DATA SECTION —
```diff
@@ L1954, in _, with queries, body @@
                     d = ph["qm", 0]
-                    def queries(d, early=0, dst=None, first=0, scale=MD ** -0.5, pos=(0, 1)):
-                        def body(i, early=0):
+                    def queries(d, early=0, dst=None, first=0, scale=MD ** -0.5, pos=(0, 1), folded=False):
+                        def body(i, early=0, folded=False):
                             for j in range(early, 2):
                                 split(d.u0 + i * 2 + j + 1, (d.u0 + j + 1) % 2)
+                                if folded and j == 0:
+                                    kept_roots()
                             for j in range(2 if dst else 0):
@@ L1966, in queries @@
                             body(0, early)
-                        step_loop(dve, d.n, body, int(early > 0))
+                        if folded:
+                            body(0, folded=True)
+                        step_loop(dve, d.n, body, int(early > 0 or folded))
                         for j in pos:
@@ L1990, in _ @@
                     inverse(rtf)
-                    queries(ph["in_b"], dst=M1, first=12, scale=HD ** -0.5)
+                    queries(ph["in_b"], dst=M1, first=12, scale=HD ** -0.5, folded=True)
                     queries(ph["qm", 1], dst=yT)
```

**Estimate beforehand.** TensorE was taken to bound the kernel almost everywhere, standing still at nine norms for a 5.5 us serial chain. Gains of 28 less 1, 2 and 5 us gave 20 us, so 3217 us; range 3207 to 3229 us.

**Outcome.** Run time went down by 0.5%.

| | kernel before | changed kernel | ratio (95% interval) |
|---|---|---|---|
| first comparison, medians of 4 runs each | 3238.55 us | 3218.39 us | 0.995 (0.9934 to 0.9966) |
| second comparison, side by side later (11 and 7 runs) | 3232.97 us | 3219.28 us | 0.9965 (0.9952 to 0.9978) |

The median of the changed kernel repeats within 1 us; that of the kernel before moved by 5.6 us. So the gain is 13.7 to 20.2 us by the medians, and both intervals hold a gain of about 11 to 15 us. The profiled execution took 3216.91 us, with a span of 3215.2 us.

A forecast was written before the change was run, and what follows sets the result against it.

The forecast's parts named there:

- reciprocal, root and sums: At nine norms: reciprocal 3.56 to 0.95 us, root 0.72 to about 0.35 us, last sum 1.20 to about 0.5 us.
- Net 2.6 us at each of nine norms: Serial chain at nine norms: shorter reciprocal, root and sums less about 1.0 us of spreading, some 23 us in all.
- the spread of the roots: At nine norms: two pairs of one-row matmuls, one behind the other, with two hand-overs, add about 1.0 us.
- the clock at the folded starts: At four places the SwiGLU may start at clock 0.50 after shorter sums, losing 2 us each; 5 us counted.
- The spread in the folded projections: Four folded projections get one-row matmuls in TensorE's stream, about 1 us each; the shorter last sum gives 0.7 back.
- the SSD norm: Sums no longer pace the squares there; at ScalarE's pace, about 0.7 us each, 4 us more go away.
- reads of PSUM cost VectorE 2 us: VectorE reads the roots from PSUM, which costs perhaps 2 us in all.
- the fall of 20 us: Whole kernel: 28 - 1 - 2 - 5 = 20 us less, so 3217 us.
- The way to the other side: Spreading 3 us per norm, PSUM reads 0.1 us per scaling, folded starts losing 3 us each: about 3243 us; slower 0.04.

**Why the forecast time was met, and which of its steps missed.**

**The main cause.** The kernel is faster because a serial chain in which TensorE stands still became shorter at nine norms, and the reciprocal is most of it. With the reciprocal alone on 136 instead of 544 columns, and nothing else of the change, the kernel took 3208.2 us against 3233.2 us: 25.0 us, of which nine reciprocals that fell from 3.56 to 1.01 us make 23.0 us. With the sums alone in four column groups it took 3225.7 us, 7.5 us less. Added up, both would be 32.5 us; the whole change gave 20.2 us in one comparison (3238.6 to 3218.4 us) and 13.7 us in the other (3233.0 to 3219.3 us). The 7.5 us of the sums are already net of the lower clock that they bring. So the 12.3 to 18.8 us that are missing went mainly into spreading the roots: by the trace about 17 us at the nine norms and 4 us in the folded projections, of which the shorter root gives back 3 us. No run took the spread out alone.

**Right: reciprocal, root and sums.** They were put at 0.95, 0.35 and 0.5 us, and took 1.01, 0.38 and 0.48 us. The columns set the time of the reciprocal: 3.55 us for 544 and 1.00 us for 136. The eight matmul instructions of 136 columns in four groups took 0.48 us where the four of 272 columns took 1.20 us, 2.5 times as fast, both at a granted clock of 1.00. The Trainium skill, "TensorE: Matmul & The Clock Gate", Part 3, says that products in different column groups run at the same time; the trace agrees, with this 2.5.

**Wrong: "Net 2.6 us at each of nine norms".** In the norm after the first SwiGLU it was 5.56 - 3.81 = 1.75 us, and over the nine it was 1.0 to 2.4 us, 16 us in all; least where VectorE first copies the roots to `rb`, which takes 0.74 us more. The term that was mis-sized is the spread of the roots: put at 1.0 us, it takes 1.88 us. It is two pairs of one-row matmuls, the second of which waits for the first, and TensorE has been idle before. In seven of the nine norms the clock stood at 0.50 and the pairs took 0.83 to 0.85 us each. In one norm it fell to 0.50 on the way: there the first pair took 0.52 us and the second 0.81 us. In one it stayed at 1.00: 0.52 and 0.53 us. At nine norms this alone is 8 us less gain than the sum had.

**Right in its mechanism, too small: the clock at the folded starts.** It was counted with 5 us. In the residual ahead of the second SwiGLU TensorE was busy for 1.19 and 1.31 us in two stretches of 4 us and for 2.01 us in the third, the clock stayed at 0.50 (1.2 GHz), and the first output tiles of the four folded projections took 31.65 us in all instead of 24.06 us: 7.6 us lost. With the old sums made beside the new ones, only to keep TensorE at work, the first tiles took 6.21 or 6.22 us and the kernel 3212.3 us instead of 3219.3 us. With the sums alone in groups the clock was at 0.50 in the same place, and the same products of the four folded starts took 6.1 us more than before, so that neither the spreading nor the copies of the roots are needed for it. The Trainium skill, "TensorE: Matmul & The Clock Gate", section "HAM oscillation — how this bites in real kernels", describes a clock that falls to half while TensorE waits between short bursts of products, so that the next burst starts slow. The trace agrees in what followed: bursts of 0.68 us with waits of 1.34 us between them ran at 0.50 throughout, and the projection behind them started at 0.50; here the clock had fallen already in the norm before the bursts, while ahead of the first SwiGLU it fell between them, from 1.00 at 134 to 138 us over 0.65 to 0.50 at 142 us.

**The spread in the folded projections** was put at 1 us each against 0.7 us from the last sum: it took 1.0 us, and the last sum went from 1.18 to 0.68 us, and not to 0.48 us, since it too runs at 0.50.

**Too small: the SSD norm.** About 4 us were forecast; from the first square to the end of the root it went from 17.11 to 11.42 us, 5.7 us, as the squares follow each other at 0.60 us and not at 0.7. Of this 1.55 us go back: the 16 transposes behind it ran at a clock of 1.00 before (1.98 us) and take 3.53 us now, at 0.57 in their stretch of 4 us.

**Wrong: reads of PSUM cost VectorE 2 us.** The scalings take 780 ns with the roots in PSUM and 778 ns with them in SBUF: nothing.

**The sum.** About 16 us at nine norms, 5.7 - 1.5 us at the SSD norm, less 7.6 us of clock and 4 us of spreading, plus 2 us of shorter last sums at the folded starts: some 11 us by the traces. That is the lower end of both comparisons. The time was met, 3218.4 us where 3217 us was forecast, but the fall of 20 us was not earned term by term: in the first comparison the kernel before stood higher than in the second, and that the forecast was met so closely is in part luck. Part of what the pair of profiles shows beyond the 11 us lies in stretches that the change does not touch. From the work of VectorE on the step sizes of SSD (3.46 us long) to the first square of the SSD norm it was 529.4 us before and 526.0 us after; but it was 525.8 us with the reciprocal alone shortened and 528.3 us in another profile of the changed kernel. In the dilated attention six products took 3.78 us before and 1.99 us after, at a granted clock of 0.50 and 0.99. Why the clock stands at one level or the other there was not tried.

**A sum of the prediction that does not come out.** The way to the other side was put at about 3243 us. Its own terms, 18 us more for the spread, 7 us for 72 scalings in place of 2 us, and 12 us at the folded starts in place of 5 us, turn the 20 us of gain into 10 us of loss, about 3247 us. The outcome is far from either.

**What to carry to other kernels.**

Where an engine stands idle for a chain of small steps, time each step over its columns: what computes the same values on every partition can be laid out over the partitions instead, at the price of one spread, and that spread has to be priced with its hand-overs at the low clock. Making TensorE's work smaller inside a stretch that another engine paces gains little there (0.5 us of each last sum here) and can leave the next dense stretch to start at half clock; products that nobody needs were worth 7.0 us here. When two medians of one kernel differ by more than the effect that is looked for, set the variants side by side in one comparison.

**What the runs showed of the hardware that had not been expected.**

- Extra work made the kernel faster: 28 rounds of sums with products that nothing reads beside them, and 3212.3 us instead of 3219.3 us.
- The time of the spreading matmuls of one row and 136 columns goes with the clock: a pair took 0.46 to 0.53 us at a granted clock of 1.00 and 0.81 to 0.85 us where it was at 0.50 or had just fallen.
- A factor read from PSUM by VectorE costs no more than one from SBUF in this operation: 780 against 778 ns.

YOUR INSTRUCTIONS — Every line containing the word "some" should be copied from the material.

ANSWER SECTION —
- Net 2.6 us at each of nine norms: Serial chain at nine norms: shorter reciprocal, root and sums less about 1.0 us of spreading, some 23 us in all.
**The sum.** About 16 us at nine norms, 5.7 - 1.5 us at the SSD norm, less 7.6 us of clock and 4 us of spreading, plus 2 us of shorter last sums at the folded starts: some 11 us by the traces. That is the lower end of both comparisons. The time was met, 3218.4 us where 3217 us was forecast, but the fall of 20 us was not earned term by term: in the first comparison the kernel before stood higher than in the second, and that the forecast was met so closely is in part luck. Part of what the pair of profiles shows beyond the 11 us lies in stretches that the change does not touch. From the work of VectorE on the step sizes of SSD (3.46 us long) to the first square of the SSD norm it was 529.4 us before and 526.0 us after; but it was 525.8 us with the reciprocal alone shortened and 528.3 us in another profile of the changed kernel. In the dilated attention six products took 3.78 us before and 1.99 us after, at a granted clock of 0.50 and 0.99. Why the clock stands at one level or the other there was not tried.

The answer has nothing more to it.